Source records below:
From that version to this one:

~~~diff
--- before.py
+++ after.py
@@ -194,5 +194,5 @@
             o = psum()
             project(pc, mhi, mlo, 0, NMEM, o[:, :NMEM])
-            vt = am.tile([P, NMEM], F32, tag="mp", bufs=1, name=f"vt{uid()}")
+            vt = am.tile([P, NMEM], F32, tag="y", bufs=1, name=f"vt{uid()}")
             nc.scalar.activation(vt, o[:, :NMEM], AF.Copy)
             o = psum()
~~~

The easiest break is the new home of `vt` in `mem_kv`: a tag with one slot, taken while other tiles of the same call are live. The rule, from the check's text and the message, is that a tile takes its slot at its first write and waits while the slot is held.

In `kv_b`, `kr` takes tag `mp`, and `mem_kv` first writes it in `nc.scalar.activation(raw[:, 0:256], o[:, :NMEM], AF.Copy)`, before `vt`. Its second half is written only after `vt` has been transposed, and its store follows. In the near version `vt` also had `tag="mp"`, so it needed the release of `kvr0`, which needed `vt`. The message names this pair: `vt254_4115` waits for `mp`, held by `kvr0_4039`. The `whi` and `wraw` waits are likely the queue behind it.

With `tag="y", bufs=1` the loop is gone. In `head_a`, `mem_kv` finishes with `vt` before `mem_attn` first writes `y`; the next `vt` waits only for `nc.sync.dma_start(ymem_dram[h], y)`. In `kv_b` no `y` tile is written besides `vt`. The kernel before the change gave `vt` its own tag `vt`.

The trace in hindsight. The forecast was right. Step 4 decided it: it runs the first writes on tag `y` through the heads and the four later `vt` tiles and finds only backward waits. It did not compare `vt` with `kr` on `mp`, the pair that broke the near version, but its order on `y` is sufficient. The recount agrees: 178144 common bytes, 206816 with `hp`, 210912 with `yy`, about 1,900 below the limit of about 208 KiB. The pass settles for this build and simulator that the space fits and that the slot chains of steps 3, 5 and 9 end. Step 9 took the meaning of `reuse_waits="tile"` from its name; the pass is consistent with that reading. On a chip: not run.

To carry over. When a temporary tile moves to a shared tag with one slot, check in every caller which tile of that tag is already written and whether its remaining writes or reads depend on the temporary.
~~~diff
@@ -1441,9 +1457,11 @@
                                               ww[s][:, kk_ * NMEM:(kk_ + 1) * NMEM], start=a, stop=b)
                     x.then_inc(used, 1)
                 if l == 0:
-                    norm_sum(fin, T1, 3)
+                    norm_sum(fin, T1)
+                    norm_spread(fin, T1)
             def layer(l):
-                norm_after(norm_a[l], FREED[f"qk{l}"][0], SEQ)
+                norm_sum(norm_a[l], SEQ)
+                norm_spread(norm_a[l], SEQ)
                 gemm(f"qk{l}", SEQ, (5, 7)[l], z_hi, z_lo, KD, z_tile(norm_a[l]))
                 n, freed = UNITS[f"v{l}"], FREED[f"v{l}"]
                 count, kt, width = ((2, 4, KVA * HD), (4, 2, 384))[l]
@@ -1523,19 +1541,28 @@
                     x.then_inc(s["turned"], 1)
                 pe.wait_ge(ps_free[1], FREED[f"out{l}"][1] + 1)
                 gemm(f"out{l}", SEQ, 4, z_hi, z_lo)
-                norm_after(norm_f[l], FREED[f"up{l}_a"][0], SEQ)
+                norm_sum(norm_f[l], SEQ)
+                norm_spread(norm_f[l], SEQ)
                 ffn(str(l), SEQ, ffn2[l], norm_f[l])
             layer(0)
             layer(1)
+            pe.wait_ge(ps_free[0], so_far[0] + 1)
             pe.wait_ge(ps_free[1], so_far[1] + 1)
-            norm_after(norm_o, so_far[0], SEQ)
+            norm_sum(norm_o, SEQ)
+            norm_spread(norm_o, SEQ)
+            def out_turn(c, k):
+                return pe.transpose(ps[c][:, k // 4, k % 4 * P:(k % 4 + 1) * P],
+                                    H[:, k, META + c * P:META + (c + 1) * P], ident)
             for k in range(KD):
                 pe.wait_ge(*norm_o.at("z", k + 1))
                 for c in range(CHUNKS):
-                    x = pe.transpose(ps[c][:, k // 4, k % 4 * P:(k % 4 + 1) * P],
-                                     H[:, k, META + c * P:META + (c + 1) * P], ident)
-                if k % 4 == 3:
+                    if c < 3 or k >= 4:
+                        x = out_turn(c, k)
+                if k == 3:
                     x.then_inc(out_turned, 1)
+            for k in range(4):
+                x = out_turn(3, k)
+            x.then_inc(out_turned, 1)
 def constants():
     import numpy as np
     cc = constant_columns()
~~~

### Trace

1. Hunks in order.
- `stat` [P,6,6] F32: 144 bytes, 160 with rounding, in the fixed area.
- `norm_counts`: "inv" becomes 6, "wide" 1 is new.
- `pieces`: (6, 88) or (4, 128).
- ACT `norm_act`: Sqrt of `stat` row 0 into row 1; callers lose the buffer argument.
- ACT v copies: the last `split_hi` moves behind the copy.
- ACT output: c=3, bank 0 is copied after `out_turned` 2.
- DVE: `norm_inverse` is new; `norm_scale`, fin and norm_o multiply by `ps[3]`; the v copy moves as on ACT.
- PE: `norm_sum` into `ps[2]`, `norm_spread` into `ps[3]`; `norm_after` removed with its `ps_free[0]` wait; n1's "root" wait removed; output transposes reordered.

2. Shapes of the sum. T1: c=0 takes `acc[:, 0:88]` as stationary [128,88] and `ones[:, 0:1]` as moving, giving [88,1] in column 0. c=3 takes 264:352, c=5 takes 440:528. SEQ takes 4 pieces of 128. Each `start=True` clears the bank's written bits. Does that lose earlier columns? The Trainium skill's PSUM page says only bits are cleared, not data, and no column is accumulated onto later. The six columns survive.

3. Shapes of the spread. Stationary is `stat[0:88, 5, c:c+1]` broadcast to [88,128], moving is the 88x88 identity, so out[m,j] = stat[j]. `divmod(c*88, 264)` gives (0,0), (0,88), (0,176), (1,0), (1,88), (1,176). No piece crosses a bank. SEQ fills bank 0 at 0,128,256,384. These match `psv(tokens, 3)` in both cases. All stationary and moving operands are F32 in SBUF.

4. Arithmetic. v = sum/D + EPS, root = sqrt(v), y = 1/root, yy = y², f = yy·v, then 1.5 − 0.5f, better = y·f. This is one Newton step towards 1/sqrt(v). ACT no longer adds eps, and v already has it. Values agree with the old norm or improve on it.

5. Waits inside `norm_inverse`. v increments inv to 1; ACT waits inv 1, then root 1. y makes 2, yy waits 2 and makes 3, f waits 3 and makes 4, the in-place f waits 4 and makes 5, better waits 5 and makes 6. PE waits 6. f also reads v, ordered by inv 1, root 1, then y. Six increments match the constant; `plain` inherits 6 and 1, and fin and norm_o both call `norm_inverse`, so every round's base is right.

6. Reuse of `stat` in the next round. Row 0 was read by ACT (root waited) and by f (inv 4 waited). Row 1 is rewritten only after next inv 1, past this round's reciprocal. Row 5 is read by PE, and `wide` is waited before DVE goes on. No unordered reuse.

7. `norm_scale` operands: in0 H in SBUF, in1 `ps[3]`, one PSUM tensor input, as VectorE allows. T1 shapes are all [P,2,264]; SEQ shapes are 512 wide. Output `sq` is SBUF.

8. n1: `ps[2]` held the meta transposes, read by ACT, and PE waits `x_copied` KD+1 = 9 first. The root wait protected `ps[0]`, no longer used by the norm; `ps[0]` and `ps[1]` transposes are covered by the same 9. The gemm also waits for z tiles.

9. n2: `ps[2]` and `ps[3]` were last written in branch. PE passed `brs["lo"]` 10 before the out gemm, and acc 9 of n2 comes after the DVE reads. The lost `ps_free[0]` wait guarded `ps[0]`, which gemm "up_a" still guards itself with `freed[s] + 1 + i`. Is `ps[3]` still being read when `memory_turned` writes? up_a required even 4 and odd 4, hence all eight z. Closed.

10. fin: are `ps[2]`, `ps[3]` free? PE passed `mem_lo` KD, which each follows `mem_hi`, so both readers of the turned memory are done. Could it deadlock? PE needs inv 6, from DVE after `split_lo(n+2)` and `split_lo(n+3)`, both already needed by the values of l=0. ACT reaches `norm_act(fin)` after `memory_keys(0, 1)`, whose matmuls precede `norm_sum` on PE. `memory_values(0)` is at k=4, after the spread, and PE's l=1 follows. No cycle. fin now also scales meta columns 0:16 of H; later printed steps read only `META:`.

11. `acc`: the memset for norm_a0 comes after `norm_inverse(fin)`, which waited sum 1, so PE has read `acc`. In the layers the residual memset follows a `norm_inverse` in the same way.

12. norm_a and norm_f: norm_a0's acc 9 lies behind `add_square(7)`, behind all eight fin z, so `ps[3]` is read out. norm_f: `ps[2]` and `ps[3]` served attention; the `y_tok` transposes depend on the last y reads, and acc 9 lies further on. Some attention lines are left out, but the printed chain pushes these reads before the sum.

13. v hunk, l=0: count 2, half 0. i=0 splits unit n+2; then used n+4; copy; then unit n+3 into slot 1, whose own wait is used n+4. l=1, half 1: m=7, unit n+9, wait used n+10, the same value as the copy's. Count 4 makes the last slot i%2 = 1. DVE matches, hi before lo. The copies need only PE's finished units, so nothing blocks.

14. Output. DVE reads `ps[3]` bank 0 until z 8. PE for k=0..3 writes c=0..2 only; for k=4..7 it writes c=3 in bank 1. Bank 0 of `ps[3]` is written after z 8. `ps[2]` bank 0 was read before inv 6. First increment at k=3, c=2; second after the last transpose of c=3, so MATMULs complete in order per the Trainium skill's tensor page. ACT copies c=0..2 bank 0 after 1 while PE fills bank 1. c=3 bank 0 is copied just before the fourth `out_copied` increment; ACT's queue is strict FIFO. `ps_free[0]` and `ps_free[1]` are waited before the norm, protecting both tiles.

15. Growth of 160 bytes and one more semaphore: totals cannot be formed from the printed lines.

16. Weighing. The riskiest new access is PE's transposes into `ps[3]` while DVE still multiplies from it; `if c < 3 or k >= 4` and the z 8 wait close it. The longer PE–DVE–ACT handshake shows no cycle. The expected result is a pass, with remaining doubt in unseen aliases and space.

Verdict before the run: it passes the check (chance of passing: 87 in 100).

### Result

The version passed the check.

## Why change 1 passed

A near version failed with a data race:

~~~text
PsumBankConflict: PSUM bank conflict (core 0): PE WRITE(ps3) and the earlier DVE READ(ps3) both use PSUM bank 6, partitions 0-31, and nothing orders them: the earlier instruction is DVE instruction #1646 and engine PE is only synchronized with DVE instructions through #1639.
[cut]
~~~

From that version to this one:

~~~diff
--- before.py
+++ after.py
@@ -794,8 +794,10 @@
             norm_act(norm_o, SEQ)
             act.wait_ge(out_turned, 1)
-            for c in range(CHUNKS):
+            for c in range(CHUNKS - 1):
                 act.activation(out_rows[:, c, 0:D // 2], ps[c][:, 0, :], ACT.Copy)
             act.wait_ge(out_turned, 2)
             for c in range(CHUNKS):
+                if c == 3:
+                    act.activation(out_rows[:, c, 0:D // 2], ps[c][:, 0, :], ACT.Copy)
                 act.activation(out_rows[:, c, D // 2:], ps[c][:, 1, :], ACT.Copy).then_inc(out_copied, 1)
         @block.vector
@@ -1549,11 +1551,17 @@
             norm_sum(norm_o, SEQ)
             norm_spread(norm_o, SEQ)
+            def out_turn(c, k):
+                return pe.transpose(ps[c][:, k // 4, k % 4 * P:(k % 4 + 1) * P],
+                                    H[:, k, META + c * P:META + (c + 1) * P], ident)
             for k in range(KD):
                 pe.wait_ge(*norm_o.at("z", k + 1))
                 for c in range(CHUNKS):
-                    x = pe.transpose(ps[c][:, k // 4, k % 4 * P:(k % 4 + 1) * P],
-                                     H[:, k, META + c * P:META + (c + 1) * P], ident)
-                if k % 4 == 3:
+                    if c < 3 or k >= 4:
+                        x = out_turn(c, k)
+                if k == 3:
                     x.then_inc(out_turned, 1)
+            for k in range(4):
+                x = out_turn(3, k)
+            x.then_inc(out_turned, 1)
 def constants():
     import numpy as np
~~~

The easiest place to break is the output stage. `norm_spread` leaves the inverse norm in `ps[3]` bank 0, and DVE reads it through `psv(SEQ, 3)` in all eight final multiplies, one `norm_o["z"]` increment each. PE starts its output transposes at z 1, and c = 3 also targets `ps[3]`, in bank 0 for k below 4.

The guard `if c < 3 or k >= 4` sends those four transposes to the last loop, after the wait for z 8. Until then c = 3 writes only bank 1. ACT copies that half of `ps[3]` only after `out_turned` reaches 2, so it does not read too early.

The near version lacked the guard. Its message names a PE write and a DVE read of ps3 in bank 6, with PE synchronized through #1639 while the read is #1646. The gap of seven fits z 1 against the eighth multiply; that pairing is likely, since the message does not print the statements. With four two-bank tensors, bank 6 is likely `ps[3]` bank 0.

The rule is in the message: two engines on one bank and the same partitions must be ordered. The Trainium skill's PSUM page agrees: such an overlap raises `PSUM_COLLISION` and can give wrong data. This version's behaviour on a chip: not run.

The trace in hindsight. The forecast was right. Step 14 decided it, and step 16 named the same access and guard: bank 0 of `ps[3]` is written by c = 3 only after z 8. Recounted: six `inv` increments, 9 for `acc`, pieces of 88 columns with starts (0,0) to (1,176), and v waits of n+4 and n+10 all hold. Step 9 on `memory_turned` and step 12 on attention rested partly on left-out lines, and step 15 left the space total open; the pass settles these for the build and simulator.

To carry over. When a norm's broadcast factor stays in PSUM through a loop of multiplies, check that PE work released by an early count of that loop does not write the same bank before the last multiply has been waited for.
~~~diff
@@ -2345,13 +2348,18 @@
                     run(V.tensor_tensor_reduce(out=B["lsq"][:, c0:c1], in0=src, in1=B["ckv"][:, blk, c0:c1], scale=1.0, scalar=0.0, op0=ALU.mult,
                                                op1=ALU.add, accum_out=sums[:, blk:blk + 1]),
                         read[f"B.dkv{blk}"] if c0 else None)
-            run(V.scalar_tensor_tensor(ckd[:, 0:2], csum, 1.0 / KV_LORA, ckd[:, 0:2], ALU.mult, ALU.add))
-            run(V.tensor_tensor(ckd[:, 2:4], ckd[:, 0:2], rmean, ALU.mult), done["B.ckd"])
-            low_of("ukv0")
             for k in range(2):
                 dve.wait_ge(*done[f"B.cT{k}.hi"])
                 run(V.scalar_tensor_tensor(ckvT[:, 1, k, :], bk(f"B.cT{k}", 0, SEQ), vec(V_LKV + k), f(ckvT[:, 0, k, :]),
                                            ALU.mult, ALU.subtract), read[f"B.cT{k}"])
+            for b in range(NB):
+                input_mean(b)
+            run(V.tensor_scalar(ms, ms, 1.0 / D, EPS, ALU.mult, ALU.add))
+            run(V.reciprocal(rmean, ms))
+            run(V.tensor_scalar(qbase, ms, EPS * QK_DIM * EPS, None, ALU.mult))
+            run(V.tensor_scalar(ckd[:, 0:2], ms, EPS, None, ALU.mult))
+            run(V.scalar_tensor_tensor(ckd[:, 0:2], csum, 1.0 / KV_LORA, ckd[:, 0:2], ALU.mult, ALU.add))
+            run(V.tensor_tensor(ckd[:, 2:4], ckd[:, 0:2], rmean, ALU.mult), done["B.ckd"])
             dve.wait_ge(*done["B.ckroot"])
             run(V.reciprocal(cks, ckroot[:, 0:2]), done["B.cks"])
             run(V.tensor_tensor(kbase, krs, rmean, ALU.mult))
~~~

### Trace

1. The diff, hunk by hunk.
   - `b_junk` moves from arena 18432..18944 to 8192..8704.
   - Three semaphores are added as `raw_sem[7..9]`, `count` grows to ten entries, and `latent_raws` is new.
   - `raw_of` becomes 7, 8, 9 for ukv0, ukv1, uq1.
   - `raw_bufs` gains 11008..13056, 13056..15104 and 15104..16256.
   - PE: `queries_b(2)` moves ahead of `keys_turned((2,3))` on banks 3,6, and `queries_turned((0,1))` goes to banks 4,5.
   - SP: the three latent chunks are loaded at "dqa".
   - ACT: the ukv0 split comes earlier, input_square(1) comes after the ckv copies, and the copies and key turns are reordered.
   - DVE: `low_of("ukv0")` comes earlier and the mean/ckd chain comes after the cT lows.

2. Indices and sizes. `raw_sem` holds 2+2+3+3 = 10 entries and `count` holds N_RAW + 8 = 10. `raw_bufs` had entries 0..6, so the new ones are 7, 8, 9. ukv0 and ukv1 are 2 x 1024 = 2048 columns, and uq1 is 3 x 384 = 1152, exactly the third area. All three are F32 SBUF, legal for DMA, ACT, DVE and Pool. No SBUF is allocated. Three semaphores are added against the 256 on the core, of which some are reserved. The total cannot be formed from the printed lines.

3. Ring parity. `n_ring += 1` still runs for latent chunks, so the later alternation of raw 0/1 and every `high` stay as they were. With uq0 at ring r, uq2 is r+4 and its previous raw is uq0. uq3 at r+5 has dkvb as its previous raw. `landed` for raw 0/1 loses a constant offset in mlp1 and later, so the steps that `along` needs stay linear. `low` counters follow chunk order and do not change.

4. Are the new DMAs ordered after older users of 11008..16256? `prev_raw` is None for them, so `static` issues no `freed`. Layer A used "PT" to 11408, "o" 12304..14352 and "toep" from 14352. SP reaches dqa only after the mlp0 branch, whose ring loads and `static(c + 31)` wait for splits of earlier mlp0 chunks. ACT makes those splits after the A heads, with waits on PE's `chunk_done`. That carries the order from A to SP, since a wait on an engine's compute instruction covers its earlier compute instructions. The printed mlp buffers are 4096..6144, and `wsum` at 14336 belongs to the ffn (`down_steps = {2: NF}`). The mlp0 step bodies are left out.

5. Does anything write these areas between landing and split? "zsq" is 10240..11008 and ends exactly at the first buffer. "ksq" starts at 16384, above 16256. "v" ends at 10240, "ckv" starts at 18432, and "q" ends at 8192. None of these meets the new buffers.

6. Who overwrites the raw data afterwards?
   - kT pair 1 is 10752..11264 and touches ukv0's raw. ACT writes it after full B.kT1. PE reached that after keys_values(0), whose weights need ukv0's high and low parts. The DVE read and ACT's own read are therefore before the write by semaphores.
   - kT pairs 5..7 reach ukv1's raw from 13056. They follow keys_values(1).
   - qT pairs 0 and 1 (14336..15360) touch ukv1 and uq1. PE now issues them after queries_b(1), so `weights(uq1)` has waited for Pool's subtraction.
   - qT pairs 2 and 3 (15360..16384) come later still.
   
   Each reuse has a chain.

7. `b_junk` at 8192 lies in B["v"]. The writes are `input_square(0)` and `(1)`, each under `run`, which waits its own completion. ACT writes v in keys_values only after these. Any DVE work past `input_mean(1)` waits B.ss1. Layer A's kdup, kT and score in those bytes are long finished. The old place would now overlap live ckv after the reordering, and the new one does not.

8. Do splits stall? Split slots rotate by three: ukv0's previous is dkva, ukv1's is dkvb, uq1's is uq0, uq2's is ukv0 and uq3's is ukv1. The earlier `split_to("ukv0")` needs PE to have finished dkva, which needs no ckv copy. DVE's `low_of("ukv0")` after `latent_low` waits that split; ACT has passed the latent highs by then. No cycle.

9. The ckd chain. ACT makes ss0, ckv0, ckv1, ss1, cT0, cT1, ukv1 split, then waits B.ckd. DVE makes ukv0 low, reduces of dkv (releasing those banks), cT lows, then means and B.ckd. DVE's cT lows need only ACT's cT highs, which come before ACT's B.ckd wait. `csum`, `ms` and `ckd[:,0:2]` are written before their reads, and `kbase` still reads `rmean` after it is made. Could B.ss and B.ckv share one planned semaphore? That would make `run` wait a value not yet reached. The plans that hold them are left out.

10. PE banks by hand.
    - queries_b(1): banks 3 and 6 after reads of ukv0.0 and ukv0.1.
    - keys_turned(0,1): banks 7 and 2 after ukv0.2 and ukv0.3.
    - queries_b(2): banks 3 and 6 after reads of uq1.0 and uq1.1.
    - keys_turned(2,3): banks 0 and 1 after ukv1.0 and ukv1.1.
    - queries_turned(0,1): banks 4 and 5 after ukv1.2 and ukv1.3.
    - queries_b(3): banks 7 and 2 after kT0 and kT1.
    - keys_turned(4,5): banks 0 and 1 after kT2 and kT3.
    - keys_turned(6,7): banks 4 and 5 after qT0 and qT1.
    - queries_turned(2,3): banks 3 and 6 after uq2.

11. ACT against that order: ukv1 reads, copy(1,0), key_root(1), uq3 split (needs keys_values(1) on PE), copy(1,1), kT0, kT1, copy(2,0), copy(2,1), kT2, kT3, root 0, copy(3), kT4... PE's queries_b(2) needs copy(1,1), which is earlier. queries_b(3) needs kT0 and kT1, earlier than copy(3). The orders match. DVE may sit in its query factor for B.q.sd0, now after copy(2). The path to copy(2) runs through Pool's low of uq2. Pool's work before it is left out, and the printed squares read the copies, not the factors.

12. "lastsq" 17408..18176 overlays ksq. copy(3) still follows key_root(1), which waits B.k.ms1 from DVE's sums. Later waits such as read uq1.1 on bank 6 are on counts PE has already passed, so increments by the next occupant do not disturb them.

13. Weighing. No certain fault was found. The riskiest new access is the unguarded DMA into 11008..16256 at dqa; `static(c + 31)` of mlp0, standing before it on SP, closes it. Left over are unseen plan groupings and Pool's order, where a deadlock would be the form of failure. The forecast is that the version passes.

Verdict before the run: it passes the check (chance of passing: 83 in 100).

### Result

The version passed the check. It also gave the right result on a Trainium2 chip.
End of Source records.
* Work task:
Repeat word for word the lines above that run from the line containing "6. Who overwrites the raw data afterwards?" through the line containing "Each reuse has a chain.", both ends included, and nothing else.

* Result for this exercise:
6. Who overwrites the raw data afterwards?
   - kT pair 1 is 10752..11264 and touches ukv0's raw. ACT writes it after full B.kT1. PE reached that after keys_values(0), whose weights need ukv0's high and low parts. The DVE read and ACT's own read are therefore before the write by semaphores.
   - kT pairs 5..7 reach ukv1's raw from 13056. They follow keys_values(1).
   - qT pairs 0 and 1 (14336..15360) touch ukv1 and uq1. PE now issues them after queries_b(1), so `weights(uq1)` has waited for Pool's subtraction.
   - qT pairs 2 and 3 (15360..16384) come later still.
   
   Each reuse has a chain.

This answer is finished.